(Beginning of Source data)

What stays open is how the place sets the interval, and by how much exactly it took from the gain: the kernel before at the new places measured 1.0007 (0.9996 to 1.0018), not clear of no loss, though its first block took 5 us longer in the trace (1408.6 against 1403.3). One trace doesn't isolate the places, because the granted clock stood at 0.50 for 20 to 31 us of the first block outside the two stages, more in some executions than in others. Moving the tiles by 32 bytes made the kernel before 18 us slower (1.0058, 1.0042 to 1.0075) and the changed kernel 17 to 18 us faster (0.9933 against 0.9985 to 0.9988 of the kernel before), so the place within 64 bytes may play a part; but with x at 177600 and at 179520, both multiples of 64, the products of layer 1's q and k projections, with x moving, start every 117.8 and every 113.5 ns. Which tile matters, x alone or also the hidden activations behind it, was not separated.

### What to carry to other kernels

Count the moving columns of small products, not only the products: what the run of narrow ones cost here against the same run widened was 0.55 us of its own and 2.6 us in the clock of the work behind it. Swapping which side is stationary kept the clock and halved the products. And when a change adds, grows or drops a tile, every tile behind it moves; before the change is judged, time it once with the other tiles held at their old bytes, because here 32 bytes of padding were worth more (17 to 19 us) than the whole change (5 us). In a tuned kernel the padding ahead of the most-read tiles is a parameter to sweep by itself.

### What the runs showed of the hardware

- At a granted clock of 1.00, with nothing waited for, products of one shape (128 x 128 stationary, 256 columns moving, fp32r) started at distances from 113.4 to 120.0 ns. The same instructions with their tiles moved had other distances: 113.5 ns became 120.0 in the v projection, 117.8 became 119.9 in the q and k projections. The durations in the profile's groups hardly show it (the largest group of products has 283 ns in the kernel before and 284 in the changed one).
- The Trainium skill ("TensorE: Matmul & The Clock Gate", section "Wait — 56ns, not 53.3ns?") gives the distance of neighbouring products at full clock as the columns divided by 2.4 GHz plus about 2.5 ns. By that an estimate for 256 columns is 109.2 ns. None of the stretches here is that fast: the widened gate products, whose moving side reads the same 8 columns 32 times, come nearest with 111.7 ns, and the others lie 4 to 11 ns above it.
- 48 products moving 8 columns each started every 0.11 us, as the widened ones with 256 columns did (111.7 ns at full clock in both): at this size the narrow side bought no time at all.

(End of Source data)
(Beginning of Source data)

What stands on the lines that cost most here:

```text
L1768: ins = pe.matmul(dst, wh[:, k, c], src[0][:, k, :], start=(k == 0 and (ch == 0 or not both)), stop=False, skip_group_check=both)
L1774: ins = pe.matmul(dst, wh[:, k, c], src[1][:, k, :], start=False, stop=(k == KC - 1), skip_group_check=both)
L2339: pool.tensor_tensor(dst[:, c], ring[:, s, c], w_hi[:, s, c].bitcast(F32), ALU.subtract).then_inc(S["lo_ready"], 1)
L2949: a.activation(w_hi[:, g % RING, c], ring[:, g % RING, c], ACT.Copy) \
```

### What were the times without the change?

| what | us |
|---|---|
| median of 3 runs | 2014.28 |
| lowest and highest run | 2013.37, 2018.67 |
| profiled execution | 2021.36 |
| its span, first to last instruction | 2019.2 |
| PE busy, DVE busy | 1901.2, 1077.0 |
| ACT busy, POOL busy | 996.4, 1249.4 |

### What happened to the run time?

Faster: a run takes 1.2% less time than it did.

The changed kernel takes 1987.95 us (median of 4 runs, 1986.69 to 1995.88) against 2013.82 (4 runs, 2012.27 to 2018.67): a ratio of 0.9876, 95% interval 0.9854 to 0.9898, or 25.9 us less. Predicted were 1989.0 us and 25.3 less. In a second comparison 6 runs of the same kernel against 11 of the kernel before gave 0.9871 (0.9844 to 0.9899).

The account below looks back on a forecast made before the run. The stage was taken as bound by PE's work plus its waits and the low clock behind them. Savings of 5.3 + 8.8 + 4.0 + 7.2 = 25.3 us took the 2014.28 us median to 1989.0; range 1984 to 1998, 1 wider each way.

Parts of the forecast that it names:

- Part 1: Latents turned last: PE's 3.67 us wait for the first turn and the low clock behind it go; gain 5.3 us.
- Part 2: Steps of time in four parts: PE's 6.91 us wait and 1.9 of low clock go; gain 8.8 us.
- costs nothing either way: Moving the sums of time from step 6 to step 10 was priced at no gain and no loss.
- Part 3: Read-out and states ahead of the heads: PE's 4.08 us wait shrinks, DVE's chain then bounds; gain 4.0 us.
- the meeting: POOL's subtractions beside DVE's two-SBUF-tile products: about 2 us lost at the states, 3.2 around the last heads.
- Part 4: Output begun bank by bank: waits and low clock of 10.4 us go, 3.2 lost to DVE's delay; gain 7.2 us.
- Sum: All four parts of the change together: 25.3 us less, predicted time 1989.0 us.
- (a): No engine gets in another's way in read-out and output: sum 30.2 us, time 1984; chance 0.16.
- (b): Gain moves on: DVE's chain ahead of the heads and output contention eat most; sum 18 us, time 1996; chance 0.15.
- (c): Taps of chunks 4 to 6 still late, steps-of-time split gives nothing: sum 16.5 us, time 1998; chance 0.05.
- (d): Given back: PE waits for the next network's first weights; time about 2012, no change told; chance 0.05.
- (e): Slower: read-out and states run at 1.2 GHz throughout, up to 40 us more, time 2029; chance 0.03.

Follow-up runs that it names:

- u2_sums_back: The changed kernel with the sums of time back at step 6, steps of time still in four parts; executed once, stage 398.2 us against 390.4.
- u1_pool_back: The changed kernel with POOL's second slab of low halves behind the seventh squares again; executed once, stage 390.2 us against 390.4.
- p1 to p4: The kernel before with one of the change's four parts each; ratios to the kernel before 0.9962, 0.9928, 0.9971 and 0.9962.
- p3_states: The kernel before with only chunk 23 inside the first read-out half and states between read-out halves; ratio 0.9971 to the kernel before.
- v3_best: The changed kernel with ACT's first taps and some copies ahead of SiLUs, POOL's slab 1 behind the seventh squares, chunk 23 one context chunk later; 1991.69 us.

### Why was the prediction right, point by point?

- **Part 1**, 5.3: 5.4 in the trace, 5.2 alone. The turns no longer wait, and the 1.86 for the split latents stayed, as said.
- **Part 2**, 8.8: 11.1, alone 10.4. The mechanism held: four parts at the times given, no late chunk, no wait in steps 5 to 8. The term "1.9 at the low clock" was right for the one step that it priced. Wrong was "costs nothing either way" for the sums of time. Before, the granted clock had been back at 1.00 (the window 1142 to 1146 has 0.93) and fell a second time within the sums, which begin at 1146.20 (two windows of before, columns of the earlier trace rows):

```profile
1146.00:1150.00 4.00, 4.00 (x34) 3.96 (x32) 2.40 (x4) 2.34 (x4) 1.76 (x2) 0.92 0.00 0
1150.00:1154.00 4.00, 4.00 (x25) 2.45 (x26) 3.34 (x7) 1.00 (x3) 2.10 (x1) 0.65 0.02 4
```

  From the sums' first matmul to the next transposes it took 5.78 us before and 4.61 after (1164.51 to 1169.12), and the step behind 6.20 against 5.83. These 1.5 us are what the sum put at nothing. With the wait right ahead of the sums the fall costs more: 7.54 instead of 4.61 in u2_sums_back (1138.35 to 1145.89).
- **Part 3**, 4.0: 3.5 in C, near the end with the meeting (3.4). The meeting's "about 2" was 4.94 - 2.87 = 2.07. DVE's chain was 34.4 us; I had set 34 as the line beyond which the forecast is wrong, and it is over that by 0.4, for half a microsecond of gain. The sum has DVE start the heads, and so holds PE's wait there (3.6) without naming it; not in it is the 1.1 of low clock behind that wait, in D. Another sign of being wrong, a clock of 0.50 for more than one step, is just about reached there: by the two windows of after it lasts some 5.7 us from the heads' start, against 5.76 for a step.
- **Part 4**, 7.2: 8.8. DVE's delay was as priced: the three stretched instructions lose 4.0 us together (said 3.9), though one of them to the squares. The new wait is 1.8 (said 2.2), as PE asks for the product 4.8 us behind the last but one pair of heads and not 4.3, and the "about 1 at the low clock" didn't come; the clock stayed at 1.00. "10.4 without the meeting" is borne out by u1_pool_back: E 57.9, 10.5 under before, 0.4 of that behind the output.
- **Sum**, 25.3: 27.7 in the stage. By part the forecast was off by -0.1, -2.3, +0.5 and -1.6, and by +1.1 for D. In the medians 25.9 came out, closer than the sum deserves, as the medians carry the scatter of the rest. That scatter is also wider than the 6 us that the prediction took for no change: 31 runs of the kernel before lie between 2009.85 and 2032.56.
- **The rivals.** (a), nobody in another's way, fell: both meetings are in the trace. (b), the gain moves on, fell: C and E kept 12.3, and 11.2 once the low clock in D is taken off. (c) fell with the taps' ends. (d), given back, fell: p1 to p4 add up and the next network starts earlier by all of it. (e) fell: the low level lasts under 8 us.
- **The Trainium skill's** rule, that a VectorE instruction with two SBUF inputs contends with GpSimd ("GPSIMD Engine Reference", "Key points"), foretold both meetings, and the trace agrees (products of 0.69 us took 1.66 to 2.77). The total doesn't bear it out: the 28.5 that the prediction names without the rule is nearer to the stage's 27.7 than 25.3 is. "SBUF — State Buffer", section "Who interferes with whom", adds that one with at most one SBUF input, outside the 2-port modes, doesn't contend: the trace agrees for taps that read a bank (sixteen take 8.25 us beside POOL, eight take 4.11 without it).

(End of Source data)

◆ What you need to do ◆
From the records above, quote only the lines running from the line with "Follow-up runs that" to the line with "- u1_pool_back: The", both lines included.

◆ Output of the exercise ◆
Follow-up runs that it names:

- u2_sums_back: The changed kernel with the sums of time back at step 6, steps of time still in four parts; executed once, stage 398.2 us against 390.4.
- u1_pool_back: The changed kernel with POOL's second slab of low halves behind the seventh squares again; executed once, stage 390.2 us against 390.4.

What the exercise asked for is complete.